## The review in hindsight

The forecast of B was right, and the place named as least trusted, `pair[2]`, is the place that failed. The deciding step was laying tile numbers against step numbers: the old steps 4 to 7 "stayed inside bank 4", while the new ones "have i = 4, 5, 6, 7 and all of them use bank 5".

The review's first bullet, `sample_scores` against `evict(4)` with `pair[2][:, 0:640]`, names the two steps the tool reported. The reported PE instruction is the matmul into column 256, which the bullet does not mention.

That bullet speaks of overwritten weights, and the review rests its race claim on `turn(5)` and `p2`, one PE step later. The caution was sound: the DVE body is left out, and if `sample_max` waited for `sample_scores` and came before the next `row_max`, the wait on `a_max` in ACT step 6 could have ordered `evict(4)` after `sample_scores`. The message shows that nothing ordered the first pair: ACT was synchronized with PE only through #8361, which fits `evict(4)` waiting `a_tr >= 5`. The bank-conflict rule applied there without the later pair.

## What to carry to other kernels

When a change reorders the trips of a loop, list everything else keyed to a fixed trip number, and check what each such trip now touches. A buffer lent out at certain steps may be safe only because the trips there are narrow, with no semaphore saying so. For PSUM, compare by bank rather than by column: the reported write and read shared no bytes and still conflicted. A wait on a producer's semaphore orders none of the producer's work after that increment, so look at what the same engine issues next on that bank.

• [Task requirements] What do the lines above say from the one containing "The review's first" down to the one containing "## What to carry to other kernels"? Return them exactly, both end lines included, and only them.

• [Task solution]
The review's first bullet, `sample_scores` against `evict(4)` with `pair[2][:, 0:640]`, names the two steps the tool reported. The reported PE instruction is the matmul into column 256, which the bullet does not mention.

That bullet speaks of overwritten weights, and the review rests its race claim on `turn(5)` and `p2`, one PE step later. The caution was sound: the DVE body is left out, and if `sample_max` waited for `sample_scores` and came before the next `row_max`, the wait on `a_max` in ACT step 6 could have ordered `evict(4)` after `sample_scores`. The message shows that nothing ordered the first pair: ACT was synchronized with PE only through #8361, which fits `evict(4)` waiting `a_tr >= 5`. The bank-conflict rule applied there without the later pair.

## What to carry to other kernels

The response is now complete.